▶ What to produce
Look for the line that has "The margin is" in the material below; please repeat it and every line after it, exactly, up to and including the line that has "it was 576:864.", and nothing else.

▶ Entries shown
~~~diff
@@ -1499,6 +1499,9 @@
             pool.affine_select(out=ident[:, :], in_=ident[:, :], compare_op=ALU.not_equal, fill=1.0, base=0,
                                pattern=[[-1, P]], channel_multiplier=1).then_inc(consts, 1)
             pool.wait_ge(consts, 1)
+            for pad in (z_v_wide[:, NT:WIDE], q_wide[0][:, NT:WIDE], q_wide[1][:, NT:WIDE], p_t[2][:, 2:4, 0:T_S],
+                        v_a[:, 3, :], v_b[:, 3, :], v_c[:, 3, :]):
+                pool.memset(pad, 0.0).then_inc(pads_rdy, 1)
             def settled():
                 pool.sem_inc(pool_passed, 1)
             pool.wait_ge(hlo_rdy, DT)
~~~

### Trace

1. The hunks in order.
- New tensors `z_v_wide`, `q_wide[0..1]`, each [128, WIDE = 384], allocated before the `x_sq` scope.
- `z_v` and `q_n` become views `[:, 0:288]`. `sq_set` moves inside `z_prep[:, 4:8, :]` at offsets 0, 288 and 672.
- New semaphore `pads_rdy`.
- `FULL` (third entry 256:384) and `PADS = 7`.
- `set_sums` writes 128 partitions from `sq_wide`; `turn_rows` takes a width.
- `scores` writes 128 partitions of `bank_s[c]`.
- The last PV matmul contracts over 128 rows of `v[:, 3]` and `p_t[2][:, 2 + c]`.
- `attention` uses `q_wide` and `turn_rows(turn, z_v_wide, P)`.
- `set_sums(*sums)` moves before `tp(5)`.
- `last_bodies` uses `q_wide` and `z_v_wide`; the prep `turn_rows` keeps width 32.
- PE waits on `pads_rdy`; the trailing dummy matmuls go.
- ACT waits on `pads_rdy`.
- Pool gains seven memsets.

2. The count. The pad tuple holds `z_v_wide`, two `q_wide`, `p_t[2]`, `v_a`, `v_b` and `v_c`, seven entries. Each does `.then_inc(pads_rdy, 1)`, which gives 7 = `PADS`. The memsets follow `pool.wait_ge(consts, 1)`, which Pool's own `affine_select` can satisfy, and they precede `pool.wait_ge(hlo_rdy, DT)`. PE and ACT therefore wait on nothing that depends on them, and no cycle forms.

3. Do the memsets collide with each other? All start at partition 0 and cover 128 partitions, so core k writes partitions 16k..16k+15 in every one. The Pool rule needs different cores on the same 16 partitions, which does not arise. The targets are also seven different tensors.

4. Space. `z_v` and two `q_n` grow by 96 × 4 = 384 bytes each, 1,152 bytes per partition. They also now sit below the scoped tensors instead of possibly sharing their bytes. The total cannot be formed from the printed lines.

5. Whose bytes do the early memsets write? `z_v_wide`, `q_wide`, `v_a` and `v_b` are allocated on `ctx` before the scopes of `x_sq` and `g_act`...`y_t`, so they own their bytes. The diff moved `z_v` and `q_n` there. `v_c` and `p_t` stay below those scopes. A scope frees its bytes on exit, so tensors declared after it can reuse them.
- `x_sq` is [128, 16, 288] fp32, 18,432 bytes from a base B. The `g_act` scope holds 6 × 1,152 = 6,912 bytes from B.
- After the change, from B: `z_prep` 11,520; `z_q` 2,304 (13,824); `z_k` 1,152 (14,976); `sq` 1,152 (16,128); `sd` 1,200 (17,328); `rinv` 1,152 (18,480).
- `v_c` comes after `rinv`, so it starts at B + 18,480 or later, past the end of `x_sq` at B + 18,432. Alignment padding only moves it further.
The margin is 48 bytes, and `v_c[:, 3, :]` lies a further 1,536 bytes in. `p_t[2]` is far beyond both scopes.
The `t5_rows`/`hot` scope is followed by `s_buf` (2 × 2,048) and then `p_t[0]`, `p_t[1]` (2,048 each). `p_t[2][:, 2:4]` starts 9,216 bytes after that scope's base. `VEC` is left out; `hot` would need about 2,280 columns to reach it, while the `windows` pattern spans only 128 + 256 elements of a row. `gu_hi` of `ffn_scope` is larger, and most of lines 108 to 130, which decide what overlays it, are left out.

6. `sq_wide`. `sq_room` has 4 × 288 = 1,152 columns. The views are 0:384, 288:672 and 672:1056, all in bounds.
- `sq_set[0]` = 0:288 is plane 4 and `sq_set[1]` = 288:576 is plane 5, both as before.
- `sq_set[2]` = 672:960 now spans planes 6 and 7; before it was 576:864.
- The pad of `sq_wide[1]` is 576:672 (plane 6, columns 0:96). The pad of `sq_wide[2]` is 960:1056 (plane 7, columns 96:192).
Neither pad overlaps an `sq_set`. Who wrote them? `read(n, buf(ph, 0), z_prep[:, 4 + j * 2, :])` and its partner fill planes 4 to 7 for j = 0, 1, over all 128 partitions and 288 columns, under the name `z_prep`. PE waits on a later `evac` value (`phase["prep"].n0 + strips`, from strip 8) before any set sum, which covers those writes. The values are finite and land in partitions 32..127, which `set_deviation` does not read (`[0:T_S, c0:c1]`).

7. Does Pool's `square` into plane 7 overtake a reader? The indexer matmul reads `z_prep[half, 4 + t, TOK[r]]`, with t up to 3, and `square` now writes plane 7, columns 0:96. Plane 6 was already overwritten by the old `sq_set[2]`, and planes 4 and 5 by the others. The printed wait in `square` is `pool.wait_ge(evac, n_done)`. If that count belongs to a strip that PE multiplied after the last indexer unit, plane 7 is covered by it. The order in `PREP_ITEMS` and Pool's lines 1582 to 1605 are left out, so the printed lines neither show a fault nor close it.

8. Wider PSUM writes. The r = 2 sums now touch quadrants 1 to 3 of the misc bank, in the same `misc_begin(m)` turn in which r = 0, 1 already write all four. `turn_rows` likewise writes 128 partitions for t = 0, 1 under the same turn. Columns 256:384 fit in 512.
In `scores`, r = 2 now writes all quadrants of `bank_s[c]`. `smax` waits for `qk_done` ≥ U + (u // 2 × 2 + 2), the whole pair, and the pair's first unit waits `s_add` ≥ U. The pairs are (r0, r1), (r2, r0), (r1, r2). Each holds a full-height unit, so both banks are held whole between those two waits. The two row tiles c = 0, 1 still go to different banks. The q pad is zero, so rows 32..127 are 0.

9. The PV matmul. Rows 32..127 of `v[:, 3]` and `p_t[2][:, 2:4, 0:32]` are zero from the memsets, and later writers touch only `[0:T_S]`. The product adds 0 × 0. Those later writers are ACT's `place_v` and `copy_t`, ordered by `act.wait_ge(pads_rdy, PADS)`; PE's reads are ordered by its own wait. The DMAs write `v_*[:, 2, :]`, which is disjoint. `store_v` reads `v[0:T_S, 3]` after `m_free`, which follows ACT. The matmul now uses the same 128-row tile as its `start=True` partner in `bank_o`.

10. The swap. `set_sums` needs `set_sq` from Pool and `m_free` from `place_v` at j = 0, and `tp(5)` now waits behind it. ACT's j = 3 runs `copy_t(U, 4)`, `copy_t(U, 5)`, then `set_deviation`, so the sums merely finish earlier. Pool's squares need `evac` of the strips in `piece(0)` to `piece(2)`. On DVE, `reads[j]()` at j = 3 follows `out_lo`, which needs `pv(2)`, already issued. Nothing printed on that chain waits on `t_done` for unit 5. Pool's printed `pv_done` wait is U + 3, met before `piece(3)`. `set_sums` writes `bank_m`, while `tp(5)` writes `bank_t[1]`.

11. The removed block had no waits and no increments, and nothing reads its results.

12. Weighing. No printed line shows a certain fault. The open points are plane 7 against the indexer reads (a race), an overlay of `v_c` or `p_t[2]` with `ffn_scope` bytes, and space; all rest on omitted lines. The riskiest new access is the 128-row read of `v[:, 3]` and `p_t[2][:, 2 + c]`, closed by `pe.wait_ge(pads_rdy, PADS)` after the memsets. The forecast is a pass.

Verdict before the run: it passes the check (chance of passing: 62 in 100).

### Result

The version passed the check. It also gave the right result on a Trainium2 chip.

▶ Expected answer
The margin is 48 bytes, and `v_c[:, 3, :]` lies a further 1,536 bytes in. `p_t[2]` is far beyond both scopes.
The `t5_rows`/`hot` scope is followed by `s_buf` (2 × 2,048) and then `p_t[0]`, `p_t[1]` (2,048 each). `p_t[2][:, 2:4]` starts 9,216 bytes after that scope's base. `VEC` is left out; `hot` would need about 2,280 columns to reach it, while the `windows` pattern spans only 128 + 256 elements of a row. `gu_hi` of `ffn_scope` is larger, and most of lines 108 to 130, which decide what overlays it, are left out.

6. `sq_wide`. `sq_room` has 4 × 288 = 1,152 columns. The views are 0:384, 288:672 and 672:1056, all in bounds.
- `sq_set[0]` = 0:288 is plane 4 and `sq_set[1]` = 288:576 is plane 5, both as before.
- `sq_set[2]` = 672:960 now spans planes 6 and 7; before it was 576:864.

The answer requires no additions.